After locating the line that contains "## Why change 1 failed" in the listing below, write out that line and every following line exactly, with no other output.

[Start of Attachment]

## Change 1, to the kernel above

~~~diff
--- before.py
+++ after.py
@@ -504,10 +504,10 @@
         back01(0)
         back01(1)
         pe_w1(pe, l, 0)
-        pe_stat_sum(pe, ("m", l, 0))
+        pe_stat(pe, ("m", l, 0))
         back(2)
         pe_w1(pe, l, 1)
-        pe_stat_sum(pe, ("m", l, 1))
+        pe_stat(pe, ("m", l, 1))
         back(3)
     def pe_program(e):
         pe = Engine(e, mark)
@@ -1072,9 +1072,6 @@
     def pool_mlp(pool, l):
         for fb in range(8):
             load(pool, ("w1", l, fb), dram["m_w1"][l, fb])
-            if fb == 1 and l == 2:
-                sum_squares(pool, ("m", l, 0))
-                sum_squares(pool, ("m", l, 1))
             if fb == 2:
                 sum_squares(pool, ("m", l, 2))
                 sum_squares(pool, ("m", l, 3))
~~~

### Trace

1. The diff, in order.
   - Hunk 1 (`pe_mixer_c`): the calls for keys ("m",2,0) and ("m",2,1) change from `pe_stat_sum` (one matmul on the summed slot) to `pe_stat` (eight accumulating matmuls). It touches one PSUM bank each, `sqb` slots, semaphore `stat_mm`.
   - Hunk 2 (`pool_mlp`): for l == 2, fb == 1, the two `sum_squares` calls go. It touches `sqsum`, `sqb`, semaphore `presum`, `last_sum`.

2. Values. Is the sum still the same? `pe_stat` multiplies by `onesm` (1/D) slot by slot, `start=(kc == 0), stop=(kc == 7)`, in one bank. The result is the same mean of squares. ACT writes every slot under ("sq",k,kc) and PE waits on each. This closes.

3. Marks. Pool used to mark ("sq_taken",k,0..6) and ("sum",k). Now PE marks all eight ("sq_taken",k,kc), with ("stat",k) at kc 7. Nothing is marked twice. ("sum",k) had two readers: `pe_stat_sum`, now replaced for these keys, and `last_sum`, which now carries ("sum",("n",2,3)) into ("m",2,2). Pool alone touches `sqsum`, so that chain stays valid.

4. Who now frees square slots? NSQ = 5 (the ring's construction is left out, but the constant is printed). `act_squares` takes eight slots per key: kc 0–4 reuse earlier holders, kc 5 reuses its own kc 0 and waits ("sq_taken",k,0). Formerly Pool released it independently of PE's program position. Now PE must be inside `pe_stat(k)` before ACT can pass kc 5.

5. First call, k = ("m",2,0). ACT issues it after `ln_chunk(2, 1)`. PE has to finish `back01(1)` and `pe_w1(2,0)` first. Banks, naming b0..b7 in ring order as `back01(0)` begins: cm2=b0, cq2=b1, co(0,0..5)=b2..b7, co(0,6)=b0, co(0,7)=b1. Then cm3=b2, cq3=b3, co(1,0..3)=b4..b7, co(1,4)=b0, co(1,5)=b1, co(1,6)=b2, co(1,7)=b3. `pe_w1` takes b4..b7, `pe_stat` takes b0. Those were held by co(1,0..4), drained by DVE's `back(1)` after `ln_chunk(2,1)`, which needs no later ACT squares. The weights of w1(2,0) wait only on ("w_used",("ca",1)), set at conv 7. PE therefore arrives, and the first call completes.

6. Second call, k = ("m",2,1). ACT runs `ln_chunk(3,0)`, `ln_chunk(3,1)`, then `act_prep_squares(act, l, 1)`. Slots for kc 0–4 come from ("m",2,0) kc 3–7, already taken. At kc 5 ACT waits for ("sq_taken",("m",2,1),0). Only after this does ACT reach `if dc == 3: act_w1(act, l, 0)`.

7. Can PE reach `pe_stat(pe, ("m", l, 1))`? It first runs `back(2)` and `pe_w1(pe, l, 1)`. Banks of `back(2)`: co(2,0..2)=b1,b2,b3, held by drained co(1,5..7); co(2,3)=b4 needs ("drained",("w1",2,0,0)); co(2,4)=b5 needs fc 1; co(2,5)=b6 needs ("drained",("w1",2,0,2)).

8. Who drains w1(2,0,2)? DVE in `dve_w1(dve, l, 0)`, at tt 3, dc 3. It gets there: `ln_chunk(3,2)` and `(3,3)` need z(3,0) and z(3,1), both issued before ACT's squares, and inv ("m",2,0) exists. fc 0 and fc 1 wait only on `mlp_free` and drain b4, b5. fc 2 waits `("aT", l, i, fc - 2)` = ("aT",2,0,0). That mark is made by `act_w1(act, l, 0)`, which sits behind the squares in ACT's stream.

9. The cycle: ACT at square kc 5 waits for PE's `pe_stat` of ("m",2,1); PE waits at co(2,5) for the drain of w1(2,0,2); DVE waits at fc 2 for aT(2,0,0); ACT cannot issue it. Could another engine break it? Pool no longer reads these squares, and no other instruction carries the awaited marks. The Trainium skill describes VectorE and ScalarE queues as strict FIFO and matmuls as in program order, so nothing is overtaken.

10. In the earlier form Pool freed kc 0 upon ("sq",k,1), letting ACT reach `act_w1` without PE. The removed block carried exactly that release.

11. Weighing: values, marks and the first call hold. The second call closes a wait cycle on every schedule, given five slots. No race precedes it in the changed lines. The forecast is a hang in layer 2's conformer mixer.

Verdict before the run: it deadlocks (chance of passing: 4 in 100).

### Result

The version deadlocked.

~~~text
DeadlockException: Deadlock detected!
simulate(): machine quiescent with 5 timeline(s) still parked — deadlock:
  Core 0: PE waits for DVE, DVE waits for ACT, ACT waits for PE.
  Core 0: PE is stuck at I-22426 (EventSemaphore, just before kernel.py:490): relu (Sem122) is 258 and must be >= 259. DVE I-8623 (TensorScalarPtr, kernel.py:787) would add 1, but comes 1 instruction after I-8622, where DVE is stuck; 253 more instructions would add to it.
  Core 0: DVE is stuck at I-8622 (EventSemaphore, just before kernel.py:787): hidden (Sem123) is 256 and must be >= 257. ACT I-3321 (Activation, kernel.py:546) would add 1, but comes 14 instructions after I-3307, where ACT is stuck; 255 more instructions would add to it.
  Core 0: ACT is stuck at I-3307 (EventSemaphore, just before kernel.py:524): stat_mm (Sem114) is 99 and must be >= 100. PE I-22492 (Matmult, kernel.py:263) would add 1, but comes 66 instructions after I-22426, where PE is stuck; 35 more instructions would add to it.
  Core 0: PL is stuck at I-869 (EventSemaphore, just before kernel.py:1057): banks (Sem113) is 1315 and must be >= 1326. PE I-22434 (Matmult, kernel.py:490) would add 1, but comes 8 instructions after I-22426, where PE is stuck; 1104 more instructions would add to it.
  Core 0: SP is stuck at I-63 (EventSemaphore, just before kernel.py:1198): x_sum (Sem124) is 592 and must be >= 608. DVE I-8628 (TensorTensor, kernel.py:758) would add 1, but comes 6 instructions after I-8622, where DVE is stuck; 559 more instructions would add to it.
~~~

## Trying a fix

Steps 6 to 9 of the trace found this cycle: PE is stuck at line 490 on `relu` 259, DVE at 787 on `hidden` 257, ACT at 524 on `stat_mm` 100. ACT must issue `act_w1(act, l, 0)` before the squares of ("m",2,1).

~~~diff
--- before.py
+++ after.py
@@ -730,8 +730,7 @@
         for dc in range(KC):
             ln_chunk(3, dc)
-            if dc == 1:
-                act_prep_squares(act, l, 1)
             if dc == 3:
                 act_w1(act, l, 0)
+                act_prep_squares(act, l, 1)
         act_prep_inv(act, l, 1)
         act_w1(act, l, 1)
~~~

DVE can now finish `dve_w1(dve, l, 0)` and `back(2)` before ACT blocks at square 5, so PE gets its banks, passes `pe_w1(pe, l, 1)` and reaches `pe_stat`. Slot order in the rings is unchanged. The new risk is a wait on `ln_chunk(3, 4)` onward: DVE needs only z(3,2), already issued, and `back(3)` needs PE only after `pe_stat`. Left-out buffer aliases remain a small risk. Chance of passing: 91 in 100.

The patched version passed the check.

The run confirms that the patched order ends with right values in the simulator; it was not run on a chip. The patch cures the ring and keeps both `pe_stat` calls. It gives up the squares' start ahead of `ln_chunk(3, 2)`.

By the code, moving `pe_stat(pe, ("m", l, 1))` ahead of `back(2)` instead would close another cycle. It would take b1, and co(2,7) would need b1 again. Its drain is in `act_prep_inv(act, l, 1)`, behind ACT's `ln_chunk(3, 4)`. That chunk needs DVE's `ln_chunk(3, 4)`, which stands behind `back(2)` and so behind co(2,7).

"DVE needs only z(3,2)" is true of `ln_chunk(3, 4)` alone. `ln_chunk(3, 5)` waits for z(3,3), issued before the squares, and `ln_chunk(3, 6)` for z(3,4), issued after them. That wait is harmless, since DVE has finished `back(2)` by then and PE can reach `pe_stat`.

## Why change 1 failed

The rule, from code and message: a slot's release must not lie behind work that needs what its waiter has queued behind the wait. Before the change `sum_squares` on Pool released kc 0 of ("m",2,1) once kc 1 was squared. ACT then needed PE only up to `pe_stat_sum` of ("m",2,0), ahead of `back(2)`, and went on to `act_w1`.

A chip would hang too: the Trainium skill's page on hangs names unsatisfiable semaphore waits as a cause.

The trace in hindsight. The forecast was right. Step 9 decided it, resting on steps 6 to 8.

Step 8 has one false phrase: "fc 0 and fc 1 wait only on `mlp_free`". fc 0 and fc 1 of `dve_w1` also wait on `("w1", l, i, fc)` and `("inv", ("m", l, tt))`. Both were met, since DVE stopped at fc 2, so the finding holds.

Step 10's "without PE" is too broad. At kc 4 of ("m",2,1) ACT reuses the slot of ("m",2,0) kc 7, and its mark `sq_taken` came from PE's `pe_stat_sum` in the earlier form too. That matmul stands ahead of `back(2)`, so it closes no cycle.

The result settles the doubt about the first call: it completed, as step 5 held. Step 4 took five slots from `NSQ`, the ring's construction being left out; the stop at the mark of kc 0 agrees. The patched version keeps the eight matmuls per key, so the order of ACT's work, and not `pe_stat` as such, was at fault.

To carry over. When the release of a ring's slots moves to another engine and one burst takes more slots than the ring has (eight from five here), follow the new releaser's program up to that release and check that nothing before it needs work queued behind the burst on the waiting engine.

[End of Attachment]

• Answer area:
## Why change 1 failed

The rule, from code and message: a slot's release must not lie behind work that needs what its waiter has queued behind the wait. Before the change `sum_squares` on Pool released kc 0 of ("m",2,1) once kc 1 was squared. ACT then needed PE only up to `pe_stat_sum` of ("m",2,0), ahead of `back(2)`, and went on to `act_w1`.

A chip would hang too: the Trainium skill's page on hangs names unsatisfiable semaphore waits as a cause.

The trace in hindsight. The forecast was right. Step 9 decided it, resting on steps 6 to 8.

Step 8 has one false phrase: "fc 0 and fc 1 wait only on `mlp_free`". fc 0 and fc 1 of `dve_w1` also wait on `("w1", l, i, fc)` and `("inv", ("m", l, tt))`. Both were met, since DVE stopped at fc 2, so the finding holds.

Step 10's "without PE" is too broad. At kc 4 of ("m",2,1) ACT reuses the slot of ("m",2,0) kc 7, and its mark `sq_taken` came from PE's `pe_stat_sum` in the earlier form too. That matmul stands ahead of `back(2)`, so it closes no cycle.

The result settles the doubt about the first call: it completed, as step 5 held. Step 4 took five slots from `NSQ`, the ring's construction being left out; the stop at the mark of kc 0 agrees. The patched version keeps the eight matmuls per key, so the order of ACT's work, and not `pe_stat` as such, was at fault.

To carry over. When the release of a ring's slots moves to another engine and one burst takes more slots than the ring has (eight from five here), follow the new releaser's program up to that release and check that nothing before it needs work queued behind the burst on the waiting engine.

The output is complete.